Description of the task>
The lines to find are those in the entries that hold the word "through"; copy every one of them.

Available data>
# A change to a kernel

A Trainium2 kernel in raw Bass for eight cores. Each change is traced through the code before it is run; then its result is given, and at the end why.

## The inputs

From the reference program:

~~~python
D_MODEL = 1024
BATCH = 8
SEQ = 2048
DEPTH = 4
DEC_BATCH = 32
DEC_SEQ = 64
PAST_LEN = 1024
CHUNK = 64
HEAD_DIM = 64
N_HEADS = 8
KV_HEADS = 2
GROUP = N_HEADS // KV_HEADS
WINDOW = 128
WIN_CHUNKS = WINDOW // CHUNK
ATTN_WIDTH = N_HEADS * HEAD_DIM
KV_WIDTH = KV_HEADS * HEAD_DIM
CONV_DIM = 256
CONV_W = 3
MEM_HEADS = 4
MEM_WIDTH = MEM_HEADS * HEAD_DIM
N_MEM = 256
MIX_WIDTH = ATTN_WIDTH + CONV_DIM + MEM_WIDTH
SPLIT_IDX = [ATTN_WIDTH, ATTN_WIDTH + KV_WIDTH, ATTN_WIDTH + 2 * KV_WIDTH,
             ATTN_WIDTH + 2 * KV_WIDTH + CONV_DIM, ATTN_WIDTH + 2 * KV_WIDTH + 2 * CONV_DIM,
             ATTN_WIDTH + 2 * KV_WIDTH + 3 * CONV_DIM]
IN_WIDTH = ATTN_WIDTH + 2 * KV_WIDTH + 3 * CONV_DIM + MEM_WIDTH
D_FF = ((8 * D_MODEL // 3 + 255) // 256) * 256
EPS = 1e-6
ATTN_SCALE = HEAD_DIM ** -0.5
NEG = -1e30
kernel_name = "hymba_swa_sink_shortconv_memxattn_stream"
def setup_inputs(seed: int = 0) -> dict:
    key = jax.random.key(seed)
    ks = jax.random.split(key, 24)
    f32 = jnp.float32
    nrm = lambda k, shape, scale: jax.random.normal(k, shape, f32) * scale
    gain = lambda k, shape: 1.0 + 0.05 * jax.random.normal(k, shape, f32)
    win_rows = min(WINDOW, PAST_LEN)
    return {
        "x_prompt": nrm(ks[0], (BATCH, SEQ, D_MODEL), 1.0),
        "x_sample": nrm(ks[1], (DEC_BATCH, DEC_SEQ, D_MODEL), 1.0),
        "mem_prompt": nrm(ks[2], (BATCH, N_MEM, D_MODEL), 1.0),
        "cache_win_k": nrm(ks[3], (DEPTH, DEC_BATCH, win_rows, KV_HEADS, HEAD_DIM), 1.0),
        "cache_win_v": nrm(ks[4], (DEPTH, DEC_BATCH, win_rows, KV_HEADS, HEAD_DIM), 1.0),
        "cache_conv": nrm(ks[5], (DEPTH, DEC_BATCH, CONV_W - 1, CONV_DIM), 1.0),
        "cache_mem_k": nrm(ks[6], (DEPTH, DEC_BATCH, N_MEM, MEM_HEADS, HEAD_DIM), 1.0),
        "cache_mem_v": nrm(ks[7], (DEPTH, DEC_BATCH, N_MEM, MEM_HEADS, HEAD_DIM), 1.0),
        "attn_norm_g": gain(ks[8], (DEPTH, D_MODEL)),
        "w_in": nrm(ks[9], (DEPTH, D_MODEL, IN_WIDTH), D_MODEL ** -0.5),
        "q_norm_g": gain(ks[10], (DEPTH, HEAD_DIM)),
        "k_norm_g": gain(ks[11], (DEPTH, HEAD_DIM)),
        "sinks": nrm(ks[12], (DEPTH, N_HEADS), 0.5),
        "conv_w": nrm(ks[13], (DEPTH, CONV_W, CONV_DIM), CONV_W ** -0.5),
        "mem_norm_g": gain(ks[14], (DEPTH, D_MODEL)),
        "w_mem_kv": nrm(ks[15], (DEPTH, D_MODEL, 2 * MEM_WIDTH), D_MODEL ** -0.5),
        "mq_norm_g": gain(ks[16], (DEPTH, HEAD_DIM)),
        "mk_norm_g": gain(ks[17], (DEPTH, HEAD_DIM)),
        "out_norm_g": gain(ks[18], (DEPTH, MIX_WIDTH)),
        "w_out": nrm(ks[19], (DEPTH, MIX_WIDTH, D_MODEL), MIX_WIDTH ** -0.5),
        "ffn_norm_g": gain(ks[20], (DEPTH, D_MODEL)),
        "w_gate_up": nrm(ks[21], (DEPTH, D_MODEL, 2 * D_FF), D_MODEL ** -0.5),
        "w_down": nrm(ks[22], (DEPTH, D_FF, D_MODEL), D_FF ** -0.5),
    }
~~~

...

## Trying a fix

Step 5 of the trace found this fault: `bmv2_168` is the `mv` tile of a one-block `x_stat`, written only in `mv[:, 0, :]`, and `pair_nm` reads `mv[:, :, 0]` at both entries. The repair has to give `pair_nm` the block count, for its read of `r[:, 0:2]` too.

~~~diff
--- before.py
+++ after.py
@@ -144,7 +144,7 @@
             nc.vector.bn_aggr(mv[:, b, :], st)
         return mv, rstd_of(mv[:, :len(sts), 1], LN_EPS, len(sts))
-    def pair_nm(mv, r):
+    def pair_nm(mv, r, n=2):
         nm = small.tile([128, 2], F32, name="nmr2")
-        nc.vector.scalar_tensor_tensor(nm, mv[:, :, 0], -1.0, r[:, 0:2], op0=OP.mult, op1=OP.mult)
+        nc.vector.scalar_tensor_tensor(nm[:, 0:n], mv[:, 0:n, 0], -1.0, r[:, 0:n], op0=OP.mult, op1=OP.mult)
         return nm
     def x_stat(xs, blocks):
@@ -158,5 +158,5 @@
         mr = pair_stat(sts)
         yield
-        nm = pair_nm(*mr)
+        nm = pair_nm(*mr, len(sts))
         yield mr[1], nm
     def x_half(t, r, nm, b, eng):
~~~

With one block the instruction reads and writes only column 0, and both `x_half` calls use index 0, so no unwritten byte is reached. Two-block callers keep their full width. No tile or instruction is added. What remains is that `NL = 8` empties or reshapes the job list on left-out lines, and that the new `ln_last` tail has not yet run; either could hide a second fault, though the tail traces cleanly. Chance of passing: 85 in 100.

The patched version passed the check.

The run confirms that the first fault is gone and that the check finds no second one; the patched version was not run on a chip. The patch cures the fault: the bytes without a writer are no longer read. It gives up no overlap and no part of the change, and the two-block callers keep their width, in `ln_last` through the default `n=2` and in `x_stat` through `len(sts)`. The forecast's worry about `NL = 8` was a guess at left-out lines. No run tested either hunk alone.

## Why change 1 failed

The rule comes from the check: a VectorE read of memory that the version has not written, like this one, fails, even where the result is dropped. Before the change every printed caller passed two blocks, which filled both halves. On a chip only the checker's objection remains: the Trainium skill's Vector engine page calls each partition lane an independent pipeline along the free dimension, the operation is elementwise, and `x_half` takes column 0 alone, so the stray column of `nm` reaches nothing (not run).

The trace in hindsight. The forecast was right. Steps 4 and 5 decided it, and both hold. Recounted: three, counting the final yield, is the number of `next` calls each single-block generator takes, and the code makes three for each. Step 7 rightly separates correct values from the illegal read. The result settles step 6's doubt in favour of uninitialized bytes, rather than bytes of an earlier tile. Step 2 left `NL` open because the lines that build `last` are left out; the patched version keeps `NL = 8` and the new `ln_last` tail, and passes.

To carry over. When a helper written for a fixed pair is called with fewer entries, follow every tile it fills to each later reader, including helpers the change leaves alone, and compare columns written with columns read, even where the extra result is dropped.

Output below>
A Trainium2 kernel in raw Bass for eight cores. Each change is traced through the code before it is run; then its result is given, and at the end why.
The run confirms that the first fault is gone and that the check finds no second one; the patched version was not run on a chip. The patch cures the fault: the bytes without a writer are no longer read. It gives up no overlap and no part of the change, and the two-block callers keep their width, in `ln_last` through the default `n=2` and in `x_stat` through `len(sts)`. The forecast's worry about `NL = 8` was a guess at left-out lines. No run tested either hunk alone.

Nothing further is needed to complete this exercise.